** PROVIDED RECORDS follows **

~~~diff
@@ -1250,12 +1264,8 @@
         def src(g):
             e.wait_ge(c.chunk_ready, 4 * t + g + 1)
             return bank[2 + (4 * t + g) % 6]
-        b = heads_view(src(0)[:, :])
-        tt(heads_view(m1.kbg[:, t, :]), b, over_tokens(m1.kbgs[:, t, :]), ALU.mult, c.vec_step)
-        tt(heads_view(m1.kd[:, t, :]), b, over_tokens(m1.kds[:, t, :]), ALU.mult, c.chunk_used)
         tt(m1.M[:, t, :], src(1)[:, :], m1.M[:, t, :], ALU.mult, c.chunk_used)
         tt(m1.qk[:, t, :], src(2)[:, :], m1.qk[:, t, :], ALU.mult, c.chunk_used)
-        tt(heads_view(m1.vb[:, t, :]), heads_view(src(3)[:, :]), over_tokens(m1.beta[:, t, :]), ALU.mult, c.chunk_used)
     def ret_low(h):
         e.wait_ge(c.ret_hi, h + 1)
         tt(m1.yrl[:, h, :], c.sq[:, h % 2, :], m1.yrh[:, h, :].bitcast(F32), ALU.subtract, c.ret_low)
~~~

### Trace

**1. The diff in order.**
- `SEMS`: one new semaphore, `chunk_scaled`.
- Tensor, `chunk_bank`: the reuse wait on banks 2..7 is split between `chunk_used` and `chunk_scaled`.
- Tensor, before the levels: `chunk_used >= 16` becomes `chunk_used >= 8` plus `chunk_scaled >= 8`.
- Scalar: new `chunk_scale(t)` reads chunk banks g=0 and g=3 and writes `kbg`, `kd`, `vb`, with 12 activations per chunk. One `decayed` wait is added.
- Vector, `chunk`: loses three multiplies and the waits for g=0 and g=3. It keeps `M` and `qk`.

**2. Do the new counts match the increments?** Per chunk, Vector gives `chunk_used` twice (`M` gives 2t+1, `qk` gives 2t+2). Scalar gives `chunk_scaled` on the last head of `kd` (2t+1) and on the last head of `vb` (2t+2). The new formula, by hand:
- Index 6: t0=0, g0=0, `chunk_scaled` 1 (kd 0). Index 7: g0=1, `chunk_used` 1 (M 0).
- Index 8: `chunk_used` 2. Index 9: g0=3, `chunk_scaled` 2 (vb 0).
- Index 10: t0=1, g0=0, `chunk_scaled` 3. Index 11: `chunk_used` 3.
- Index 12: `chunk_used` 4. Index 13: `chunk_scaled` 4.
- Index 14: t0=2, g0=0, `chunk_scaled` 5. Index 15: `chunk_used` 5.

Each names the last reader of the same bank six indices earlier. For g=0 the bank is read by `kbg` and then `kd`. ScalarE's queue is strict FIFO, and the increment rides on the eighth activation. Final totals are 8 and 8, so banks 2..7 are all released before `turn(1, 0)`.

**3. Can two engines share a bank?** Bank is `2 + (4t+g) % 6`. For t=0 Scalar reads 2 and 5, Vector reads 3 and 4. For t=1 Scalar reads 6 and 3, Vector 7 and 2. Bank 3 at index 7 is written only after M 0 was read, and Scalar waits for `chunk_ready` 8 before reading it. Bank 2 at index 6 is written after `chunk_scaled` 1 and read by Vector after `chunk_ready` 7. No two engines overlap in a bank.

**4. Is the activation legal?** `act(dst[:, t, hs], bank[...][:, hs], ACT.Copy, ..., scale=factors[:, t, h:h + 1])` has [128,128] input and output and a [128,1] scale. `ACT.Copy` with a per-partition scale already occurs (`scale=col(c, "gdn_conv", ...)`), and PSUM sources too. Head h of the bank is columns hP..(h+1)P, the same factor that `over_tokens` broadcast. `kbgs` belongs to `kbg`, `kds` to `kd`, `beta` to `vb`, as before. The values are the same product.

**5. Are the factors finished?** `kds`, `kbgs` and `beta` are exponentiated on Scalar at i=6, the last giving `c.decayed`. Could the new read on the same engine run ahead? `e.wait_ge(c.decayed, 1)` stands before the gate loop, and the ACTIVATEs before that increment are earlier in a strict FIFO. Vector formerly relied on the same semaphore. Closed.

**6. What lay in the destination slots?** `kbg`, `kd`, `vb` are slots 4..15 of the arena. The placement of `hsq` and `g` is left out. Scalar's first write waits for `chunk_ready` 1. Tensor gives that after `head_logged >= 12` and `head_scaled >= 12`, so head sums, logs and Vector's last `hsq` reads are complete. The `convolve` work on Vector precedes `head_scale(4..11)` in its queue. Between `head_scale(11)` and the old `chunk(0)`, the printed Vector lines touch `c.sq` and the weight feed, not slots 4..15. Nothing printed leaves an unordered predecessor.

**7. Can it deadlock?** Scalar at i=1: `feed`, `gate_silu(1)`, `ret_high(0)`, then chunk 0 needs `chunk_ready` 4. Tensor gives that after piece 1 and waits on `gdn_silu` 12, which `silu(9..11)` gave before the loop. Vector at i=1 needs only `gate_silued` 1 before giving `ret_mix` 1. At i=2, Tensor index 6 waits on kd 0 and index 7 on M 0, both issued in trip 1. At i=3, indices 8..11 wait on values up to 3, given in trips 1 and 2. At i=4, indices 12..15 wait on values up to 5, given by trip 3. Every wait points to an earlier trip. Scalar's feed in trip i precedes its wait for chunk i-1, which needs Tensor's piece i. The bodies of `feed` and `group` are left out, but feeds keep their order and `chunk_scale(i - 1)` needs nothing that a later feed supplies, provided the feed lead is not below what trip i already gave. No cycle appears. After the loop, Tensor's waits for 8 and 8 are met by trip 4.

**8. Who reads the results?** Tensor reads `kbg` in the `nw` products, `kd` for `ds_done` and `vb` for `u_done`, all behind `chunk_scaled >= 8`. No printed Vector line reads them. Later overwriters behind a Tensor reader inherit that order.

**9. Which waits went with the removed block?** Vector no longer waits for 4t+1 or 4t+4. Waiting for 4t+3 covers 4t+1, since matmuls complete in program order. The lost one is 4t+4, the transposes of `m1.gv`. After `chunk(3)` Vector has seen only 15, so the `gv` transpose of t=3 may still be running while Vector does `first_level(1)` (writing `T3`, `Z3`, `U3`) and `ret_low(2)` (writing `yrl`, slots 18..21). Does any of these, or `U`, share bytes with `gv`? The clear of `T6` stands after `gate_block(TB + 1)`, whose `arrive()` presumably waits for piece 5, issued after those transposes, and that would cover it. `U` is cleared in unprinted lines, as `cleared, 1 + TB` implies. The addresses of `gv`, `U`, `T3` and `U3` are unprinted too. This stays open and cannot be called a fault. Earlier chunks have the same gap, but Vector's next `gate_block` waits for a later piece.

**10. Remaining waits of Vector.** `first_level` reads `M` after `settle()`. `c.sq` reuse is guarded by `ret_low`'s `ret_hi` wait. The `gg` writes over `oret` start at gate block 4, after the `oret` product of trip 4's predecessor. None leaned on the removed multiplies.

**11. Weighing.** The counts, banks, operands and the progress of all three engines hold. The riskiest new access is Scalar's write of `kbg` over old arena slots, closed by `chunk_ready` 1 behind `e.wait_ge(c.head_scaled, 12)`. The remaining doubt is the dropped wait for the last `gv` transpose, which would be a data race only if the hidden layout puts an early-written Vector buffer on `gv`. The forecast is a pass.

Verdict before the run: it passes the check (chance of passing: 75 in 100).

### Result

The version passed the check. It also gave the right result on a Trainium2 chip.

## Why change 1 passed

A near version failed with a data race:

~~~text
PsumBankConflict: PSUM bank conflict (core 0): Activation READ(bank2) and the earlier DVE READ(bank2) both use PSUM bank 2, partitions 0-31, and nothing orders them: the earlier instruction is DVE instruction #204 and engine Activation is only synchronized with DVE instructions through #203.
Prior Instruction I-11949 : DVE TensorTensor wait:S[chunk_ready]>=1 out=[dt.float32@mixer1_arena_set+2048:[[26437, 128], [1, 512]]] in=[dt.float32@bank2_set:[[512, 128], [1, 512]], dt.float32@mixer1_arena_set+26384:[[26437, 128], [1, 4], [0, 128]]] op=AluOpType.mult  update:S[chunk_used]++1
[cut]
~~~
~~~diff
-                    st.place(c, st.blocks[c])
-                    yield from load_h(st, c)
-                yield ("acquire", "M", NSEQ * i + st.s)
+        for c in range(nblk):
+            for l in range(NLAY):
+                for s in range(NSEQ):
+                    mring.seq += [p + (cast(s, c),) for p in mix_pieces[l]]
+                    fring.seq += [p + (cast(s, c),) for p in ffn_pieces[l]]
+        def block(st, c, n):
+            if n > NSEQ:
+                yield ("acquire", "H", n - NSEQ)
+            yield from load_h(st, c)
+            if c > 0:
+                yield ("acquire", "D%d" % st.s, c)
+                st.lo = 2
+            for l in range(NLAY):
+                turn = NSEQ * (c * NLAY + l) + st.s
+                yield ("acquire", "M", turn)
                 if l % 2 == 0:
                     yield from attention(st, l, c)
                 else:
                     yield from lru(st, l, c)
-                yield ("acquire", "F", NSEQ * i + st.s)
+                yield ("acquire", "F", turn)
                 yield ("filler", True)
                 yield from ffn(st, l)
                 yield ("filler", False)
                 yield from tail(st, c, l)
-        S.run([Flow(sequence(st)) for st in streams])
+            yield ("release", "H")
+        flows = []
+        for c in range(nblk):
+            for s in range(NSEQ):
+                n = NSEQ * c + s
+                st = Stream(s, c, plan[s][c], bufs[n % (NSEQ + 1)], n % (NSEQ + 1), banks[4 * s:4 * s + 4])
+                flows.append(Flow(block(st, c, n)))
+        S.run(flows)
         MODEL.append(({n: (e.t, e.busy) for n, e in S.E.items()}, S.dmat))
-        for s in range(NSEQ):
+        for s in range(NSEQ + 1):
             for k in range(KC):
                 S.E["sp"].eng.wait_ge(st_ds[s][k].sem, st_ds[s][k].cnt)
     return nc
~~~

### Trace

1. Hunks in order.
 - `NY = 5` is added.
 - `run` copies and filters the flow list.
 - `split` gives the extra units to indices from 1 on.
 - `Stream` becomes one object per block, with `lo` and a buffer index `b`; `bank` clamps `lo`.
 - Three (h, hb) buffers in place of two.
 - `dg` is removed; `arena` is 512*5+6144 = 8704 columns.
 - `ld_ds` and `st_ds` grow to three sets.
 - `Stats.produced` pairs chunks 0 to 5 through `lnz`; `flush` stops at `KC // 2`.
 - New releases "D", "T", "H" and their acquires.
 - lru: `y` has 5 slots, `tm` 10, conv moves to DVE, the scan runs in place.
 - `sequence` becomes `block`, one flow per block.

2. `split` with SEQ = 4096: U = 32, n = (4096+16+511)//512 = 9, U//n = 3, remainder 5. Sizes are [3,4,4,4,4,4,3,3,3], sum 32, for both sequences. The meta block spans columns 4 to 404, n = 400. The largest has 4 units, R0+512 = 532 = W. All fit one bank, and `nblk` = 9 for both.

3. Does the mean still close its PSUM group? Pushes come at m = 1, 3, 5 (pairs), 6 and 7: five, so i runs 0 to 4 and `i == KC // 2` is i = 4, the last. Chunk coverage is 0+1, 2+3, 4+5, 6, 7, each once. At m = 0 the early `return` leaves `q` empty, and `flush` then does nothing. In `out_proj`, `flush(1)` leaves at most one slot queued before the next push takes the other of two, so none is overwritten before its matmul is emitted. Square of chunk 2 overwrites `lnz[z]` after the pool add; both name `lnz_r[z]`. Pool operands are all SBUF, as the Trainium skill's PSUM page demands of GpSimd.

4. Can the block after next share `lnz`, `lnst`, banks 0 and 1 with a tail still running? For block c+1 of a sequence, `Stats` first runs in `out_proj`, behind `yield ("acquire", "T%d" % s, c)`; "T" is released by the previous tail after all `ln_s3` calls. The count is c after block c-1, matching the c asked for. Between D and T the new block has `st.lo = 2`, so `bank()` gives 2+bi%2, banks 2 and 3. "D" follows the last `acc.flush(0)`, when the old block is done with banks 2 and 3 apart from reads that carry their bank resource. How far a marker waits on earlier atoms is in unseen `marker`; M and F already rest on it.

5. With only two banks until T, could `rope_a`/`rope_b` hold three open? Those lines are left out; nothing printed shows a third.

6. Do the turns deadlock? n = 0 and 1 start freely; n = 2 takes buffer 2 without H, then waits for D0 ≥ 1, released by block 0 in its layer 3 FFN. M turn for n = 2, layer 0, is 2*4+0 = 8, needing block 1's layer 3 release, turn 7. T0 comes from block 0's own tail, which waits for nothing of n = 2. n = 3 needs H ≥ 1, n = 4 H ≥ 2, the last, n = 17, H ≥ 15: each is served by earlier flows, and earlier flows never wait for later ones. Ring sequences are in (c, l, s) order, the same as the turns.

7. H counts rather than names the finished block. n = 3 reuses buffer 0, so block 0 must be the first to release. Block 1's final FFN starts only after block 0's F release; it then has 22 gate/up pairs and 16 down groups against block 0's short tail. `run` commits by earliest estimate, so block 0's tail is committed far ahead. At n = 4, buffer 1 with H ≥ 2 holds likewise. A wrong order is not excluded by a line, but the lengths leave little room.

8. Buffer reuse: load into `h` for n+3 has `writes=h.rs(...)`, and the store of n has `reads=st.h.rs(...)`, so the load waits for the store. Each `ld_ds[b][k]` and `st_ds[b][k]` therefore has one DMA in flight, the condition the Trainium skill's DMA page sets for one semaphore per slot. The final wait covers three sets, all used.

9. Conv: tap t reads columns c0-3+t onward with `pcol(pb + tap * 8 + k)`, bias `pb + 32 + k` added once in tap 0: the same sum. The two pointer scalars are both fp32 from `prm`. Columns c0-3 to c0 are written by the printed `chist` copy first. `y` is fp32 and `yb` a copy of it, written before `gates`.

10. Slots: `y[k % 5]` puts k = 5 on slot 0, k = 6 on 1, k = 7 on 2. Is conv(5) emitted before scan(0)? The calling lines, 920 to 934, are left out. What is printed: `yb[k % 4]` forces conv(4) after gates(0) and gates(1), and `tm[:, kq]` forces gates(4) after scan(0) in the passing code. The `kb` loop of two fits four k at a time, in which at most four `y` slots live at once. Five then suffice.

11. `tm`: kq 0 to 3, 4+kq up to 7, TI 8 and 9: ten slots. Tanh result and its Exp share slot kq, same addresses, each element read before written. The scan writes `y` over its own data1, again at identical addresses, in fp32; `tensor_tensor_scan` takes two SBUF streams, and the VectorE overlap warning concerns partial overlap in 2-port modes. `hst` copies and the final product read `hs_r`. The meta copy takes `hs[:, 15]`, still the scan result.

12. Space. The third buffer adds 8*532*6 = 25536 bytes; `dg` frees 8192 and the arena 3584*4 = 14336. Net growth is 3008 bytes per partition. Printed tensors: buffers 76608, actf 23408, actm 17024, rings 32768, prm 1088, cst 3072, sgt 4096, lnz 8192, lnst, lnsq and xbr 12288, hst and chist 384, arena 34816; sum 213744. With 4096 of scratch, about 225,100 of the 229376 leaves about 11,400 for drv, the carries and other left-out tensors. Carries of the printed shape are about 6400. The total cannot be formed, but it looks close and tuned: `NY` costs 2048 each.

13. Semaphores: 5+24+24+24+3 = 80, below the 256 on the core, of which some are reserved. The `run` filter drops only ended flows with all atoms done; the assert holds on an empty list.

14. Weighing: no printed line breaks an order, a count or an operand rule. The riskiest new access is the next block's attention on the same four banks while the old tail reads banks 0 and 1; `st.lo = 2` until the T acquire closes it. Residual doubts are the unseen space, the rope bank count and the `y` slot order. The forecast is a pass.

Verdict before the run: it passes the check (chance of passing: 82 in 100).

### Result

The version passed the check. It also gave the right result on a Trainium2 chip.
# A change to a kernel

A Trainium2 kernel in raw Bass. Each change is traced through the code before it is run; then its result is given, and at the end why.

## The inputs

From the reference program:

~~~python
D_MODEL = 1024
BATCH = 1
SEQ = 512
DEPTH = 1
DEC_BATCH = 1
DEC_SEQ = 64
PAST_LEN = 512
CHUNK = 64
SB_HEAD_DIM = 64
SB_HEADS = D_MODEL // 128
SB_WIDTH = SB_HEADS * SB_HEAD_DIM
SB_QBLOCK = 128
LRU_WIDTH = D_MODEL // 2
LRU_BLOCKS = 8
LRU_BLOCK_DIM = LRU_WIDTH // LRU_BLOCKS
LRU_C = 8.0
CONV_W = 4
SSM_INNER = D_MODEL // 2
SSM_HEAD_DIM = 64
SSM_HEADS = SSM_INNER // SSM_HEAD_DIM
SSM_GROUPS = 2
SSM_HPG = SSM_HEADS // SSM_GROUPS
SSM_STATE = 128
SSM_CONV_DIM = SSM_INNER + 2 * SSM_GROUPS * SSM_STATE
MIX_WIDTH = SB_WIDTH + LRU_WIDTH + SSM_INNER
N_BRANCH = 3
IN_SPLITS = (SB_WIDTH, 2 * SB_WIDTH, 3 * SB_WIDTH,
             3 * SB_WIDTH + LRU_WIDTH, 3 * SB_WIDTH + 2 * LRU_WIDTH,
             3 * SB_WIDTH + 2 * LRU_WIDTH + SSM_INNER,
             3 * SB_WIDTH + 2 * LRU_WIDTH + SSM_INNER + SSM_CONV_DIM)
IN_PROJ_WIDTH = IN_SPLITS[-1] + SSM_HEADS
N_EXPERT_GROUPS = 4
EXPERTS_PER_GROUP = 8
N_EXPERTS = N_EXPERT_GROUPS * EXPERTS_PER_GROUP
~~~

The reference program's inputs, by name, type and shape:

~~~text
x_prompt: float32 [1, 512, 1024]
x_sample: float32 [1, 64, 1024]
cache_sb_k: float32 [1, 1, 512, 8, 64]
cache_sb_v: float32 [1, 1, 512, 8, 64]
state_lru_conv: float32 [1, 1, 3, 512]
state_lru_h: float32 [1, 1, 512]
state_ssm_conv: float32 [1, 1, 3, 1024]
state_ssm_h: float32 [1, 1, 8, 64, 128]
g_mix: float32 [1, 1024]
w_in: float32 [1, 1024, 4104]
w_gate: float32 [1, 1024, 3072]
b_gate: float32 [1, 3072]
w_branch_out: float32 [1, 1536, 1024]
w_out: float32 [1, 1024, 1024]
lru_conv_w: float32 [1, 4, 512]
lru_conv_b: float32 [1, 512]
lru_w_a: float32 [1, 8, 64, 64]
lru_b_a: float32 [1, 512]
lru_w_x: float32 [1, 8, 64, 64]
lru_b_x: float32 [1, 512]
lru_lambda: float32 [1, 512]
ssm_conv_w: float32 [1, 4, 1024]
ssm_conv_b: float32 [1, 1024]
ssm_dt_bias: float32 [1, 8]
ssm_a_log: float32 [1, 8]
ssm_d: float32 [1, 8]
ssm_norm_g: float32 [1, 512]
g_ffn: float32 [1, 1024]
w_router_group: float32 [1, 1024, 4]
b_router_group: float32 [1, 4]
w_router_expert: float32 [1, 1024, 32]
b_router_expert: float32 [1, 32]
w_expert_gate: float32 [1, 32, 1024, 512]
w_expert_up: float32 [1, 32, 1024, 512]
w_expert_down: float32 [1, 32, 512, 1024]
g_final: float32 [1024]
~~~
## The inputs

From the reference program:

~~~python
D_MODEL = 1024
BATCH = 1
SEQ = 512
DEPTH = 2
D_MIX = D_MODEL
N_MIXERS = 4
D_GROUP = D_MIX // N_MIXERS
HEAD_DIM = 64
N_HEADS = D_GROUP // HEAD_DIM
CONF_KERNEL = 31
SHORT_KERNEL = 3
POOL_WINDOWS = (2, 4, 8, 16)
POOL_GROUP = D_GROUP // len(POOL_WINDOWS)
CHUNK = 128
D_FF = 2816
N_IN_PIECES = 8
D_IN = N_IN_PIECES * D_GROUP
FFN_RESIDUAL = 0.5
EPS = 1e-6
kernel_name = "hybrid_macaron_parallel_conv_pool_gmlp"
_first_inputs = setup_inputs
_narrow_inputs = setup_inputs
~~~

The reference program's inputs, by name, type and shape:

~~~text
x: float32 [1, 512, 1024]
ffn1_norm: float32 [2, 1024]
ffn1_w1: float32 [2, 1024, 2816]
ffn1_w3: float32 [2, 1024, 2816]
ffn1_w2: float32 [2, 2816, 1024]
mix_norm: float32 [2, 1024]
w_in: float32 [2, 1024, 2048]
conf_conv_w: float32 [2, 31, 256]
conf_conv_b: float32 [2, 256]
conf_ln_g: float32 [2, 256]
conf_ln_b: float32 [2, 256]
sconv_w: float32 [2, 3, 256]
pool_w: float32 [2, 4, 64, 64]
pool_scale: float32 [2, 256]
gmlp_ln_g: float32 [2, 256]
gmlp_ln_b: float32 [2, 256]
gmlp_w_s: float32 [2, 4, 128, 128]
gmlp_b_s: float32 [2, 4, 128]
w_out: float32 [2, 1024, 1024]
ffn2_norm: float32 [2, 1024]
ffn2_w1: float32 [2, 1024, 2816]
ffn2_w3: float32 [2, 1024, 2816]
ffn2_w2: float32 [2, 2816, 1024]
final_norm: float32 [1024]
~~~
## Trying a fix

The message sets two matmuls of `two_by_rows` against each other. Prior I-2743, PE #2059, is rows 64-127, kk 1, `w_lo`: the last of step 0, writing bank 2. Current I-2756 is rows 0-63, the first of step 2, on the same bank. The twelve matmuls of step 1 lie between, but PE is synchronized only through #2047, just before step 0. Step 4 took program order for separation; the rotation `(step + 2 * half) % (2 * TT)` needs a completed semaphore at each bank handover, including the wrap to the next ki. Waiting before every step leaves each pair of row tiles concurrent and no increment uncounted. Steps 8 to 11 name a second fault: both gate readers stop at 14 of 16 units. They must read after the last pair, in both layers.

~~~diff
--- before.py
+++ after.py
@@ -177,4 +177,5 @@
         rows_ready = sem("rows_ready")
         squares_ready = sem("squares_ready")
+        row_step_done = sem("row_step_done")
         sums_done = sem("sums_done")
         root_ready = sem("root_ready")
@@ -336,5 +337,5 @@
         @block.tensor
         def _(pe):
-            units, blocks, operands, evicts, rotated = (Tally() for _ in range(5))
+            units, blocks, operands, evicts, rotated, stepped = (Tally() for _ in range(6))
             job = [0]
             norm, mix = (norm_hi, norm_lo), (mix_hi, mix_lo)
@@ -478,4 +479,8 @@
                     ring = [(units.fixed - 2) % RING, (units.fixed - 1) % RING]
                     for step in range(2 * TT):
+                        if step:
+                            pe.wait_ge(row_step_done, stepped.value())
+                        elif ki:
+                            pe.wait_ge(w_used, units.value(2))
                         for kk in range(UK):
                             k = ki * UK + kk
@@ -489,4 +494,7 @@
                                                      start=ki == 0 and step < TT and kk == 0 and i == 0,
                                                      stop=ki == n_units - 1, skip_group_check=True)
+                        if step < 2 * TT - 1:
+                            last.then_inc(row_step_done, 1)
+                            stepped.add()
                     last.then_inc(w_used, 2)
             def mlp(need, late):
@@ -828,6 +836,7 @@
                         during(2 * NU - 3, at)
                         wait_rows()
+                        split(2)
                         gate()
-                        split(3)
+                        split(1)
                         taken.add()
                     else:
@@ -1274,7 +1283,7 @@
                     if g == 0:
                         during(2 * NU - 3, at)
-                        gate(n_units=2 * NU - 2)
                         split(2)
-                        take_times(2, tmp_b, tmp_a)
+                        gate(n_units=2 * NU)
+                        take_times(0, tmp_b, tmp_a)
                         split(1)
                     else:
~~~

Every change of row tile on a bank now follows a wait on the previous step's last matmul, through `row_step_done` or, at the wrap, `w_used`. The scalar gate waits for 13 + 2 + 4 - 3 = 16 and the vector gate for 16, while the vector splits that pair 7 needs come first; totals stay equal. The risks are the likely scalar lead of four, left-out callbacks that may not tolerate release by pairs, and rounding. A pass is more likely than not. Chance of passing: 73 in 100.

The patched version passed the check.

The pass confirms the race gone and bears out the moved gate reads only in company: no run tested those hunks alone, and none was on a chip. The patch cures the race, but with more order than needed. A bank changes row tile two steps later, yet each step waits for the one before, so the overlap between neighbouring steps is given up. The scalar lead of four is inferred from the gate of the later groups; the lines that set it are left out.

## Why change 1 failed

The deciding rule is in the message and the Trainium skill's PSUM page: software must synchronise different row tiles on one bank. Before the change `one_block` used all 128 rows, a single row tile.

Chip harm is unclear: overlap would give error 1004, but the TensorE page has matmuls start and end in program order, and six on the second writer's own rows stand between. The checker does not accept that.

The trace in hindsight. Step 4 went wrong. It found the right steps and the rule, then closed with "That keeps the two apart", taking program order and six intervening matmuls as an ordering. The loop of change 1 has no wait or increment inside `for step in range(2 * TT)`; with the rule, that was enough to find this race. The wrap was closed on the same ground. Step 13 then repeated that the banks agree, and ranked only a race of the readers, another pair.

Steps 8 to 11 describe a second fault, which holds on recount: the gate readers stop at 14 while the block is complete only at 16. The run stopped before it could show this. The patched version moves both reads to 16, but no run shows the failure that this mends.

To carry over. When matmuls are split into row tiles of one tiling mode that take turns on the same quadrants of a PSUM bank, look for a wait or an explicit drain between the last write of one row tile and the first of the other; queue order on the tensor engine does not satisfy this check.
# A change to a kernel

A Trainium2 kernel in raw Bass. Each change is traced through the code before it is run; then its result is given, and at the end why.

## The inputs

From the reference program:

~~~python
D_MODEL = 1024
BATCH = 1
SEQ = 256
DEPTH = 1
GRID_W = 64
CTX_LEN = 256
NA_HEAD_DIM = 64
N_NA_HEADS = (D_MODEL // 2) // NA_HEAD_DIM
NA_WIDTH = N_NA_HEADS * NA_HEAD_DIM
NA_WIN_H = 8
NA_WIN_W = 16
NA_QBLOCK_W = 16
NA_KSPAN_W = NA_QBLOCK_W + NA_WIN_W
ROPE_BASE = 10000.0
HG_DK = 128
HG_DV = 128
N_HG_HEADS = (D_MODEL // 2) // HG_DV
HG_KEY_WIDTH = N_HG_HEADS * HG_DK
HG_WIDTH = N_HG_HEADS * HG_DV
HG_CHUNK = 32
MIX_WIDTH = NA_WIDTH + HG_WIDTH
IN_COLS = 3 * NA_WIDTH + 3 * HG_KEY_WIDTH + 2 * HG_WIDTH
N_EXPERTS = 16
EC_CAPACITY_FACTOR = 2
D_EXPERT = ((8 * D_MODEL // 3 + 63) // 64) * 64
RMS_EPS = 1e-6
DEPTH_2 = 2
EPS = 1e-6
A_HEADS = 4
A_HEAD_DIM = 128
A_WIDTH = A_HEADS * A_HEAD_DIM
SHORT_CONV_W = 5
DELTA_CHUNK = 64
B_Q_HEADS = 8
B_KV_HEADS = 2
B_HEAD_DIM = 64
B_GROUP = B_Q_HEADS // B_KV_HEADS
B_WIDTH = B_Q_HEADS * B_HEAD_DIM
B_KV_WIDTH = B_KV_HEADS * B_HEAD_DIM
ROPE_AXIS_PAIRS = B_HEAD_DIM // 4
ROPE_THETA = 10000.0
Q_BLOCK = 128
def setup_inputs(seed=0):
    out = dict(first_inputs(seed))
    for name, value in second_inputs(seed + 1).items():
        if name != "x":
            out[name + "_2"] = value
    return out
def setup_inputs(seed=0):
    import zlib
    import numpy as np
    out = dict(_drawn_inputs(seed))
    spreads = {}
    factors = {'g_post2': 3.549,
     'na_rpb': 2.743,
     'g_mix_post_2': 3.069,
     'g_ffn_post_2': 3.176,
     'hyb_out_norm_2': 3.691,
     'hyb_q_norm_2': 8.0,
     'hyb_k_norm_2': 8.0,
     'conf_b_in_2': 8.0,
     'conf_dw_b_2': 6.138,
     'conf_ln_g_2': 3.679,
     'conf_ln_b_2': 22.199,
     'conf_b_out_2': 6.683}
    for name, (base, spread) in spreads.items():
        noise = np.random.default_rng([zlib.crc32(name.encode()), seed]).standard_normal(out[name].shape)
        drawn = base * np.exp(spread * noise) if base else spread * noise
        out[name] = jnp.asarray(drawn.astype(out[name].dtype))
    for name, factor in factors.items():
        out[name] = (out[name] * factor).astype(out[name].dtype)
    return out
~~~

** End of PROVIDED RECORDS **

:: ABOUT THIS EXERCISE ::
In the listing above, start at the line with "same semaphore. Closed.", go on through the line with "an unordered predecessor.", and copy each of those lines exactly; leave out all the rest.

:: SOLUTION ::
**5. Are the factors finished?** `kds`, `kbgs` and `beta` are exponentiated on Scalar at i=6, the last giving `c.decayed`. Could the new read on the same engine run ahead? `e.wait_ge(c.decayed, 1)` stands before the gate loop, and the ACTIVATEs before that increment are earlier in a strict FIFO. Vector formerly relied on the same semaphore. Closed.

**6. What lay in the destination slots?** `kbg`, `kd`, `vb` are slots 4..15 of the arena. The placement of `hsq` and `g` is left out. Scalar's first write waits for `chunk_ready` 1. Tensor gives that after `head_logged >= 12` and `head_scaled >= 12`, so head sums, logs and Vector's last `hsq` reads are complete. The `convolve` work on Vector precedes `head_scale(4..11)` in its queue. Between `head_scale(11)` and the old `chunk(0)`, the printed Vector lines touch `c.sq` and the weight feed, not slots 4..15. Nothing printed leaves an unordered predecessor.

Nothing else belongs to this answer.